#### [Problem to solve]
Output only the lines below that start at the line containing "1. The hunks in order." and end at the line containing "calls are regrouped", with both ends kept.

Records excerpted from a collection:

* * * * *

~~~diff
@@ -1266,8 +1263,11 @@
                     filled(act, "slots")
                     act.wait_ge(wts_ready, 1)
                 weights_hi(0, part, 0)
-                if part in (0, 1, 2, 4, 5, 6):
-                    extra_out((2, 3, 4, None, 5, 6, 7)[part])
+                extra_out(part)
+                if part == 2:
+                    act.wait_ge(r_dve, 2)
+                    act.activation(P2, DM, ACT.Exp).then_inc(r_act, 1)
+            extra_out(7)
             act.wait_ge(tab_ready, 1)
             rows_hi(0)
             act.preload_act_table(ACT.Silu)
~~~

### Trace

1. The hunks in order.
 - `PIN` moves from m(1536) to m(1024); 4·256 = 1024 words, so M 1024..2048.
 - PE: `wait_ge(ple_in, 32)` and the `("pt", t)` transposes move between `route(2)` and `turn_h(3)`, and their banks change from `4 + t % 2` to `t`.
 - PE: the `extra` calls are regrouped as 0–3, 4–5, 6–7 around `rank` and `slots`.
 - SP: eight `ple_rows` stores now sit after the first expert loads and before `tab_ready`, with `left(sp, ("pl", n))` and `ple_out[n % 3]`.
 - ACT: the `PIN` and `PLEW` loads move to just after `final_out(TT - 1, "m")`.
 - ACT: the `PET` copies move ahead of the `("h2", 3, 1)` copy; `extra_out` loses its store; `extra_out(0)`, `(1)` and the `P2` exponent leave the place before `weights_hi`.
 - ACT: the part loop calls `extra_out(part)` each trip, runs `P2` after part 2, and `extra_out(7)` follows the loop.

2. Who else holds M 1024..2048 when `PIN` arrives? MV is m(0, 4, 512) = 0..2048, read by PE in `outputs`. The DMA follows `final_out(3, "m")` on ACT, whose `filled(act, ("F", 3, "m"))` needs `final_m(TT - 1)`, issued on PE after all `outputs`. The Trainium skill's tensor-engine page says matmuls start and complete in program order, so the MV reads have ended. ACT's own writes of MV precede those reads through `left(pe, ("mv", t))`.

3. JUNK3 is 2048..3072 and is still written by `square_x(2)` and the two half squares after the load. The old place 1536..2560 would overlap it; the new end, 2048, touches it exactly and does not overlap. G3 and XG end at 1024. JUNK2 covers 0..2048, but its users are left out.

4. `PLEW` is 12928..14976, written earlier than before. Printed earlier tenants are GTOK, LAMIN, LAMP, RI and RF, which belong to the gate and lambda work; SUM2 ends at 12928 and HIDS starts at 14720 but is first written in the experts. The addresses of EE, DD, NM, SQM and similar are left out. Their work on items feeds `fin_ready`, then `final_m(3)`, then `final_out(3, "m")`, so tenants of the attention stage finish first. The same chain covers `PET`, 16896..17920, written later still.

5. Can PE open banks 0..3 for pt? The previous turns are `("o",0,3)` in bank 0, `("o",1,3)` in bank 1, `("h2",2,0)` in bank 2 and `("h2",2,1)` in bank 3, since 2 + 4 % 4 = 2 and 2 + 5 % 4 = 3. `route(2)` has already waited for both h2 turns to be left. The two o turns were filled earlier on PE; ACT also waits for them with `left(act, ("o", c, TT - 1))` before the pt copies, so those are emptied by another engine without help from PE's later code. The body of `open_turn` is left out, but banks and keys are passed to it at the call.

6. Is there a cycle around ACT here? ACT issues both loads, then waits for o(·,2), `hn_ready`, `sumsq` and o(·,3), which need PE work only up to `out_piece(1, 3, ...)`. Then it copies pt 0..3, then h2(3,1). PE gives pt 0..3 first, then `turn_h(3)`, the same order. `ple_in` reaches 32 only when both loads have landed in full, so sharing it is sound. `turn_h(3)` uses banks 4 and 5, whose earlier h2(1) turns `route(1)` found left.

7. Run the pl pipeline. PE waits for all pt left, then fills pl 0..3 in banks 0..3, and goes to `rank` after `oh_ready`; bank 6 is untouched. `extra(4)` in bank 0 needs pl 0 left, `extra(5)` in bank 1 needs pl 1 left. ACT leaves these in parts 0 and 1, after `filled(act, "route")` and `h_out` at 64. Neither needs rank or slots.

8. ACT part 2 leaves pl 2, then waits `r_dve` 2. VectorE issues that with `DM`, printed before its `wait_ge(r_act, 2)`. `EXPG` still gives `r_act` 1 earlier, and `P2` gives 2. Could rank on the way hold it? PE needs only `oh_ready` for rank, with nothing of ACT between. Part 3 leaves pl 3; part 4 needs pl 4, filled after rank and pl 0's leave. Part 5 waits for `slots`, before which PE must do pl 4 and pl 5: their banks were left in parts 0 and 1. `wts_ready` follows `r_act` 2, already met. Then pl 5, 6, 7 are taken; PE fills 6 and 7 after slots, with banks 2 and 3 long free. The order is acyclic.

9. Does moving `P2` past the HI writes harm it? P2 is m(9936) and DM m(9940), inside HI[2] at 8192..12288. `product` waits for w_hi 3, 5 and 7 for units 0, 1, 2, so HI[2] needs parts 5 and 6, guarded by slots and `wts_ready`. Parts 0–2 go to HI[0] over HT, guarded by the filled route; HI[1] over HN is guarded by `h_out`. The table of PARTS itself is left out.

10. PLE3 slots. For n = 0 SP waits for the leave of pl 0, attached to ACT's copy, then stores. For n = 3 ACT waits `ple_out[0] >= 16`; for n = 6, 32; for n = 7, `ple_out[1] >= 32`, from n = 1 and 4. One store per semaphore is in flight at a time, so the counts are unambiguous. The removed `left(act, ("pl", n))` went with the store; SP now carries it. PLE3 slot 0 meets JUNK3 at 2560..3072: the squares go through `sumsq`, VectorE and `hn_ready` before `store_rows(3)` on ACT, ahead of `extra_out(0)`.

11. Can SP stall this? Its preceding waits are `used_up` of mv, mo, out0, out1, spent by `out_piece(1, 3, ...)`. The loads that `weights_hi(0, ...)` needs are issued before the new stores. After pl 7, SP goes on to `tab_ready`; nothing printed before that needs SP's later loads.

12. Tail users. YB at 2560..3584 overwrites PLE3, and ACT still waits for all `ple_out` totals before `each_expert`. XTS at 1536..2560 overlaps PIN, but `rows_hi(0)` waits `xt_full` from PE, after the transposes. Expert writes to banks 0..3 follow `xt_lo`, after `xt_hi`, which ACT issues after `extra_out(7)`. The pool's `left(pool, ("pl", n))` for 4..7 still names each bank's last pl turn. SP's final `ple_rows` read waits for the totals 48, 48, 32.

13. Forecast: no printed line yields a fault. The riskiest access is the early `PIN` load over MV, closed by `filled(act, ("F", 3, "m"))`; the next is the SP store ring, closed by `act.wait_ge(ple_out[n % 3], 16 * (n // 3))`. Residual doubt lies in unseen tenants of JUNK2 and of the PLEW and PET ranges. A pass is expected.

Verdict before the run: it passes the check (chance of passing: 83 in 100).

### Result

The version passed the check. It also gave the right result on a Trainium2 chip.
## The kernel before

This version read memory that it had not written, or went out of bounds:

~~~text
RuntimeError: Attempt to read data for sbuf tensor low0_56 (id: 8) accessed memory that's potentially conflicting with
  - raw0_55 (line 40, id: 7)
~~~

* * * * *

#### [Reply]
1. The hunks in order.
 - `PIN` moves from m(1536) to m(1024); 4·256 = 1024 words, so M 1024..2048.
 - PE: `wait_ge(ple_in, 32)` and the `("pt", t)` transposes move between `route(2)` and `turn_h(3)`, and their banks change from `4 + t % 2` to `t`.
 - PE: the `extra` calls are regrouped as 0–3, 4–5, 6–7 around `rank` and `slots`.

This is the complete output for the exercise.